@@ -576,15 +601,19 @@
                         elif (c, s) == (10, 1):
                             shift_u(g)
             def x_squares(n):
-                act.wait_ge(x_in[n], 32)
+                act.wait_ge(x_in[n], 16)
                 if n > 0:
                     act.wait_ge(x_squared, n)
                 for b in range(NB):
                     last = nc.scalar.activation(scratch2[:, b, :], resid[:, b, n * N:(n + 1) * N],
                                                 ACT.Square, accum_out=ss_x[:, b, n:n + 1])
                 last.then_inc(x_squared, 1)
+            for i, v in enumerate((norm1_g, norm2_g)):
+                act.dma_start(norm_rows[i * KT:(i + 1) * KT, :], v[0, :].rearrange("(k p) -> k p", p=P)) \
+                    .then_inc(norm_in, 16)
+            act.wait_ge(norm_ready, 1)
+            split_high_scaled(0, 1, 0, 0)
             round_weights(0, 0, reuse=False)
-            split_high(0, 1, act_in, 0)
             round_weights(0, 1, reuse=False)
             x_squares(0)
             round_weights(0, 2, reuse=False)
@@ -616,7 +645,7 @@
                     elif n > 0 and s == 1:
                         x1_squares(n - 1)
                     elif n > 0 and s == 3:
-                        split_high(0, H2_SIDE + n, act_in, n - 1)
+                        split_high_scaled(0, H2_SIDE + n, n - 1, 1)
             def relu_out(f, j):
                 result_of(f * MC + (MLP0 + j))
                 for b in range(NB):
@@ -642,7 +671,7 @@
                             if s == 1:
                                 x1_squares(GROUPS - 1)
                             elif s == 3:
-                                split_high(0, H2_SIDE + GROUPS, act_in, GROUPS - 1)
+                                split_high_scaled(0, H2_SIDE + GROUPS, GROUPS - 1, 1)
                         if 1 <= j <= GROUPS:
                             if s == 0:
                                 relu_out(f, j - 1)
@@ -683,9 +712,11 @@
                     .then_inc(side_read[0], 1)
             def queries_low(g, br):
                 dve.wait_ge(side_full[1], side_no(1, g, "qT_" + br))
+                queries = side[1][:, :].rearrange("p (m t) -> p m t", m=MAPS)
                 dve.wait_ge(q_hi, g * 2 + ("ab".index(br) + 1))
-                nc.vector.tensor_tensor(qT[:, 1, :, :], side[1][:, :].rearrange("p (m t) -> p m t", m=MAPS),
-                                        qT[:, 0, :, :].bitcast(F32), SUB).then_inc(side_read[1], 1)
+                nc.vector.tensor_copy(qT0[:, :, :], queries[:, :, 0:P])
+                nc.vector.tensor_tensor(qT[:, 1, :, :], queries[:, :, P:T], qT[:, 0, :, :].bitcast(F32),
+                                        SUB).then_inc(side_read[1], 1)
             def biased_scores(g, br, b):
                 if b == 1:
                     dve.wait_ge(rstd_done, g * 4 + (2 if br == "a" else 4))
===
* _Work task_
Would you please copy exactly the part of the entries above that begins at the line containing "round_weights(0, 2, reuse=False)" and ends at the line containing "act_in, GROUPS - 1)", both lines included?

* _Written answer_
             round_weights(0, 2, reuse=False)
@@ -616,7 +645,7 @@
                     elif n > 0 and s == 1:
                         x1_squares(n - 1)
                     elif n > 0 and s == 3:
-                        split_high(0, H2_SIDE + n, act_in, n - 1)
+                        split_high_scaled(0, H2_SIDE + n, n - 1, 1)
             def relu_out(f, j):
                 result_of(f * MC + (MLP0 + j))
                 for b in range(NB):
@@ -642,7 +671,7 @@
                             if s == 1:
                                 x1_squares(GROUPS - 1)
                             elif s == 3:
-                                split_high(0, H2_SIDE + GROUPS, act_in, GROUPS - 1)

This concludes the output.